**PROBLEM**
Whenever a line below includes the string "host", show it.

Records from a dataset
◇ ◇ ◇ ◇ ◇
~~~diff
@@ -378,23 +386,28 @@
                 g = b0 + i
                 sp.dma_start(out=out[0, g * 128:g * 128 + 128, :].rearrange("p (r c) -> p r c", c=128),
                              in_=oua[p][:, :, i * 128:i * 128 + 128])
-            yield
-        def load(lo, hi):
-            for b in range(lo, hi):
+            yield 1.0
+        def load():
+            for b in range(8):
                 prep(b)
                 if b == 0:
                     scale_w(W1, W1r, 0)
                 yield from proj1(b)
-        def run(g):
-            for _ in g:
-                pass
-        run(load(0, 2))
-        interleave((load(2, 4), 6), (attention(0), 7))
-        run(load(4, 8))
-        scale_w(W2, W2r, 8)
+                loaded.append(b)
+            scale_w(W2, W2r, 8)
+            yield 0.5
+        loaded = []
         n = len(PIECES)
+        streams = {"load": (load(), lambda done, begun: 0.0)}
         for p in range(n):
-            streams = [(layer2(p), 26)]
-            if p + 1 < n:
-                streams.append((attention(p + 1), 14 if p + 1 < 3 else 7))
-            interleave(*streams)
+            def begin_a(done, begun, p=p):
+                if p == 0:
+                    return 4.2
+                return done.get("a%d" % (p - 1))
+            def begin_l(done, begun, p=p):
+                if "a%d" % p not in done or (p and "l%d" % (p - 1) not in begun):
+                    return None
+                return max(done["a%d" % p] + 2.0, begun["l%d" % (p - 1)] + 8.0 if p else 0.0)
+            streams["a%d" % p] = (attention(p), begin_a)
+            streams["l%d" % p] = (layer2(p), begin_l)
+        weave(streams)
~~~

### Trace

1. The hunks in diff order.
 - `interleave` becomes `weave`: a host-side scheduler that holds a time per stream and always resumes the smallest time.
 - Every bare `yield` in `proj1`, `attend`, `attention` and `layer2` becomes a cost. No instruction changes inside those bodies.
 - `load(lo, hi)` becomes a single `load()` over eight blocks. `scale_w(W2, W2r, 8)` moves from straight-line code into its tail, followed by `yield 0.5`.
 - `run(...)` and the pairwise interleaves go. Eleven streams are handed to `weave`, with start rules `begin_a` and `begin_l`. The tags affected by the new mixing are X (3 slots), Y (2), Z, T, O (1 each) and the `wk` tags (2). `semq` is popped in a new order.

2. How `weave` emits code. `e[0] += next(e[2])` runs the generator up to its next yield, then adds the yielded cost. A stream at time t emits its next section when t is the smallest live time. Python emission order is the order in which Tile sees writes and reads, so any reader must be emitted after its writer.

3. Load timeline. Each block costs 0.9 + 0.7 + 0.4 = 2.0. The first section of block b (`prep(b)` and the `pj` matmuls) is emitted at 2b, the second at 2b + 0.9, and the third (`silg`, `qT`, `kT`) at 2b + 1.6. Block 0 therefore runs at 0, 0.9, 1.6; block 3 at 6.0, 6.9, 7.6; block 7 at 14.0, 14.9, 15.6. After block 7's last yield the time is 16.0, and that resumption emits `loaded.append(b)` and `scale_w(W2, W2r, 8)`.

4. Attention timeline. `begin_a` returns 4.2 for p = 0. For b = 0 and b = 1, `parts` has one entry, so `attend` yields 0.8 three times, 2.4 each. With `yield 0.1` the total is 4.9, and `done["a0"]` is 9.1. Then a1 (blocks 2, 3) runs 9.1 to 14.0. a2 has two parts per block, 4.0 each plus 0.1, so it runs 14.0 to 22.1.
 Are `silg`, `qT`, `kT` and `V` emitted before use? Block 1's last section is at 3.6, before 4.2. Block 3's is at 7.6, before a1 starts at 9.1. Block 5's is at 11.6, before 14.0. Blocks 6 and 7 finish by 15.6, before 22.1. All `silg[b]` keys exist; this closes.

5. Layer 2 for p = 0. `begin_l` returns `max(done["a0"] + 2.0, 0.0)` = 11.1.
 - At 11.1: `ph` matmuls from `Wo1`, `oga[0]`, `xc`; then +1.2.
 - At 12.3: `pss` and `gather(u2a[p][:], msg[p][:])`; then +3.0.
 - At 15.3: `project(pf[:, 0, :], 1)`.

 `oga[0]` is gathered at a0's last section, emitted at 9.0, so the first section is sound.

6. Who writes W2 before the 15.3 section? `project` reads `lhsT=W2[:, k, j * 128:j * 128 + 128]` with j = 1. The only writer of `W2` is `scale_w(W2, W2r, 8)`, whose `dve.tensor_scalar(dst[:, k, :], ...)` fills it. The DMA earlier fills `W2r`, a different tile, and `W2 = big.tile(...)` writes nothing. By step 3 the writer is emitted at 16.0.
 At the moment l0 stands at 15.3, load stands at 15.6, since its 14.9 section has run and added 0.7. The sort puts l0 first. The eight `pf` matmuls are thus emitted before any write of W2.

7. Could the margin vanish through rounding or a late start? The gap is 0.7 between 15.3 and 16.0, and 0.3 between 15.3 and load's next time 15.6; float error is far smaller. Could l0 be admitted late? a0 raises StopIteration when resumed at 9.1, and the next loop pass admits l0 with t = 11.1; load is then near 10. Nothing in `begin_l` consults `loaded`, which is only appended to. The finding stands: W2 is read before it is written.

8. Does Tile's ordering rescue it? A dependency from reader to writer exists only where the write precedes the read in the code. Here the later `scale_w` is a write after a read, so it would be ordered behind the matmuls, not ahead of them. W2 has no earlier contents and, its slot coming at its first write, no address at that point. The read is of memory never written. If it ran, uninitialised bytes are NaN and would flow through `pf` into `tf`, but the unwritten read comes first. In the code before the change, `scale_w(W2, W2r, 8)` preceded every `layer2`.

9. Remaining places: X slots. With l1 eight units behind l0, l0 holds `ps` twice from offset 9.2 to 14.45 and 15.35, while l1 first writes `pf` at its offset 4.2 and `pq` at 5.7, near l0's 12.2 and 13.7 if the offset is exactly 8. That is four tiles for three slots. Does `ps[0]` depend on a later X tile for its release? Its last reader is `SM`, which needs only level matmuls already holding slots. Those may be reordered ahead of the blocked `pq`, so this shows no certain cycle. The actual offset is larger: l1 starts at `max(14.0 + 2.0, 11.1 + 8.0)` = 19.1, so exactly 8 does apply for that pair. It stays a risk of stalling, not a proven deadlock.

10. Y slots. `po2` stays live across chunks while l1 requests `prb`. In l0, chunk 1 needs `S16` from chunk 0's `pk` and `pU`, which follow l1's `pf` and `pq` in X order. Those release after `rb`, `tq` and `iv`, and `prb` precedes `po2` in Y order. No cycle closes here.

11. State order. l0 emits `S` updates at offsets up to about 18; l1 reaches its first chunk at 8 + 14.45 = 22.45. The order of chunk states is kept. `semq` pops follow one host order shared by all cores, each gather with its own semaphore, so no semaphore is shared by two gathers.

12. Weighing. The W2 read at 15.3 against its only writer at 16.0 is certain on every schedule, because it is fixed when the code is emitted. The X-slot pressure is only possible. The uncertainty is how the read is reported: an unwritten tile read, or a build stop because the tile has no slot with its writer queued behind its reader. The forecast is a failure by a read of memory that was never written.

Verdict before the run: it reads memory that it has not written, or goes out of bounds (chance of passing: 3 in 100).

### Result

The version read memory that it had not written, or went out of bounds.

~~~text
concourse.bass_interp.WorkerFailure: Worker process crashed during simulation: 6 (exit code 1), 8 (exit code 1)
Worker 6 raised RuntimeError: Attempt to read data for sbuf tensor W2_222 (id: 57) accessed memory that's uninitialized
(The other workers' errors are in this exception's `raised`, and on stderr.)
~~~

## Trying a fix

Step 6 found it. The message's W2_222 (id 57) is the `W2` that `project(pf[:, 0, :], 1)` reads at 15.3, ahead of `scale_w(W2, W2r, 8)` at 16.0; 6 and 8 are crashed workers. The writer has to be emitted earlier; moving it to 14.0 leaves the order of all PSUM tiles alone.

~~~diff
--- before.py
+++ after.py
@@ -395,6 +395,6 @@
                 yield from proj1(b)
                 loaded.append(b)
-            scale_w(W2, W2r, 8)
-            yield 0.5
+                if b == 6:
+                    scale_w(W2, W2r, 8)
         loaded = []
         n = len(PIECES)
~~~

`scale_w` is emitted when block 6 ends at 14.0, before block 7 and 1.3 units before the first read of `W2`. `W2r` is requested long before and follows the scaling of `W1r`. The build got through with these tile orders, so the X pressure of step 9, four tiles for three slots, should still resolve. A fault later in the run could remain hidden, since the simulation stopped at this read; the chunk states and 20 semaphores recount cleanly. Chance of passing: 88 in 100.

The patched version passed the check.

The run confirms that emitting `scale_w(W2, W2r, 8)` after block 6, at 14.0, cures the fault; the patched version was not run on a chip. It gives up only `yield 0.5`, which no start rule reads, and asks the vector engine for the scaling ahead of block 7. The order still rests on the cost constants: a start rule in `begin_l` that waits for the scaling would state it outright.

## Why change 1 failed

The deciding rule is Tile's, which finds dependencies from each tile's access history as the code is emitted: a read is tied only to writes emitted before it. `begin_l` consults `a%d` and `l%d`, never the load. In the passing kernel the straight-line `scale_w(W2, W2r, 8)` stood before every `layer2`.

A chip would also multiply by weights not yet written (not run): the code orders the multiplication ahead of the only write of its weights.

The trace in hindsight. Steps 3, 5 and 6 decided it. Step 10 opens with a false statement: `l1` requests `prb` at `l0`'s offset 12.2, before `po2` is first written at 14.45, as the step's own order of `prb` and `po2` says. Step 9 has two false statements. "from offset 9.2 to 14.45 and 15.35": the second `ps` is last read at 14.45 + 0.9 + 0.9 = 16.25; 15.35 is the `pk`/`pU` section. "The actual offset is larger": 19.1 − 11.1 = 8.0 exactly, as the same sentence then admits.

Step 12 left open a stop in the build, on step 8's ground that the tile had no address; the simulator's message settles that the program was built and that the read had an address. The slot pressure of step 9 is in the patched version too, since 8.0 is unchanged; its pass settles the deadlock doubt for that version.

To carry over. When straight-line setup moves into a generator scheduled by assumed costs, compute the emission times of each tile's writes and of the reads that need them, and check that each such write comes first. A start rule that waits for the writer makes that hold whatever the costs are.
◇ ◇ ◇ ◇ ◇
**TASK ANSWER**
 - `interleave` becomes `weave`: a host-side scheduler that holds a time per stream and always resumes the smallest time.
11. State order. l0 emits `S` updates at offsets up to about 18; l1 reaches its first chunk at 8 + 14.45 = 22.45. The order of chunk states is kept. `semq` pops follow one host order shared by all cores, each gather with its own semaphore, so no semaphore is shared by two gathers.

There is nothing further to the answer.